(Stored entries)
....................

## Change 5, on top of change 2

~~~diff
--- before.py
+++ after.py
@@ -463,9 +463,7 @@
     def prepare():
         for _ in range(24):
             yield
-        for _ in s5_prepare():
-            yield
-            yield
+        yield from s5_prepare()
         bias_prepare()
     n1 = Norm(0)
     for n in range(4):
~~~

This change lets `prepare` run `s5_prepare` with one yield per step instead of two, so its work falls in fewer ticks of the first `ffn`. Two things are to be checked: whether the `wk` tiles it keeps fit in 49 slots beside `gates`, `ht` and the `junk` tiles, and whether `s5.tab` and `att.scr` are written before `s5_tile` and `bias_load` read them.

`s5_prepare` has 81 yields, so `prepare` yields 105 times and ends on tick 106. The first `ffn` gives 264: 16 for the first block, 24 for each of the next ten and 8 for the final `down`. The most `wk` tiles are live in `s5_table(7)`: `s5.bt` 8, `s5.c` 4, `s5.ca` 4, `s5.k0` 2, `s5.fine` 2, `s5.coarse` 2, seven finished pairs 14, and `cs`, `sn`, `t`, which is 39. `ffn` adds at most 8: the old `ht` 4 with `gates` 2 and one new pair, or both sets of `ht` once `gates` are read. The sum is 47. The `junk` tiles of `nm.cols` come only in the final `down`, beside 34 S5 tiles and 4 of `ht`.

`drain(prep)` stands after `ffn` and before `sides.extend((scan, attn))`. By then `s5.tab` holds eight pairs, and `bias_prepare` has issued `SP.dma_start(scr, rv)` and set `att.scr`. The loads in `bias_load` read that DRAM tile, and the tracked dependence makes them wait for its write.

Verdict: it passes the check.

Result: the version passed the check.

....................

What the task requires: Retype all the records above without changing a word.

Final answer:
## Change 5, on top of change 2

~~~diff
--- before.py
+++ after.py
@@ -463,9 +463,7 @@
     def prepare():
         for _ in range(24):
             yield
-        for _ in s5_prepare():
-            yield
-            yield
+        yield from s5_prepare()
         bias_prepare()
     n1 = Norm(0)
     for n in range(4):
~~~

This change lets `prepare` run `s5_prepare` with one yield per step instead of two, so its work falls in fewer ticks of the first `ffn`. Two things are to be checked: whether the `wk` tiles it keeps fit in 49 slots beside `gates`, `ht` and the `junk` tiles, and whether `s5.tab` and `att.scr` are written before `s5_tile` and `bias_load` read them.

`s5_prepare` has 81 yields, so `prepare` yields 105 times and ends on tick 106. The first `ffn` gives 264: 16 for the first block, 24 for each of the next ten and 8 for the final `down`. The most `wk` tiles are live in `s5_table(7)`: `s5.bt` 8, `s5.c` 4, `s5.ca` 4, `s5.k0` 2, `s5.fine` 2, `s5.coarse` 2, seven finished pairs 14, and `cs`, `sn`, `t`, which is 39. `ffn` adds at most 8: the old `ht` 4 with `gates` 2 and one new pair, or both sets of `ht` once `gates` are read. The sum is 47. The `junk` tiles of `nm.cols` come only in the final `down`, beside 34 S5 tiles and 4 of `ht`.

`drain(prep)` stands after `ffn` and before `sides.extend((scan, attn))`. By then `s5.tab` holds eight pairs, and `bias_prepare` has issued `SP.dma_start(scr, rv)` and set `att.scr`. The loads in `bias_load` read that DRAM tile, and the tracked dependence makes them wait for its write.

Verdict: it passes the check.

Result: the version passed the check.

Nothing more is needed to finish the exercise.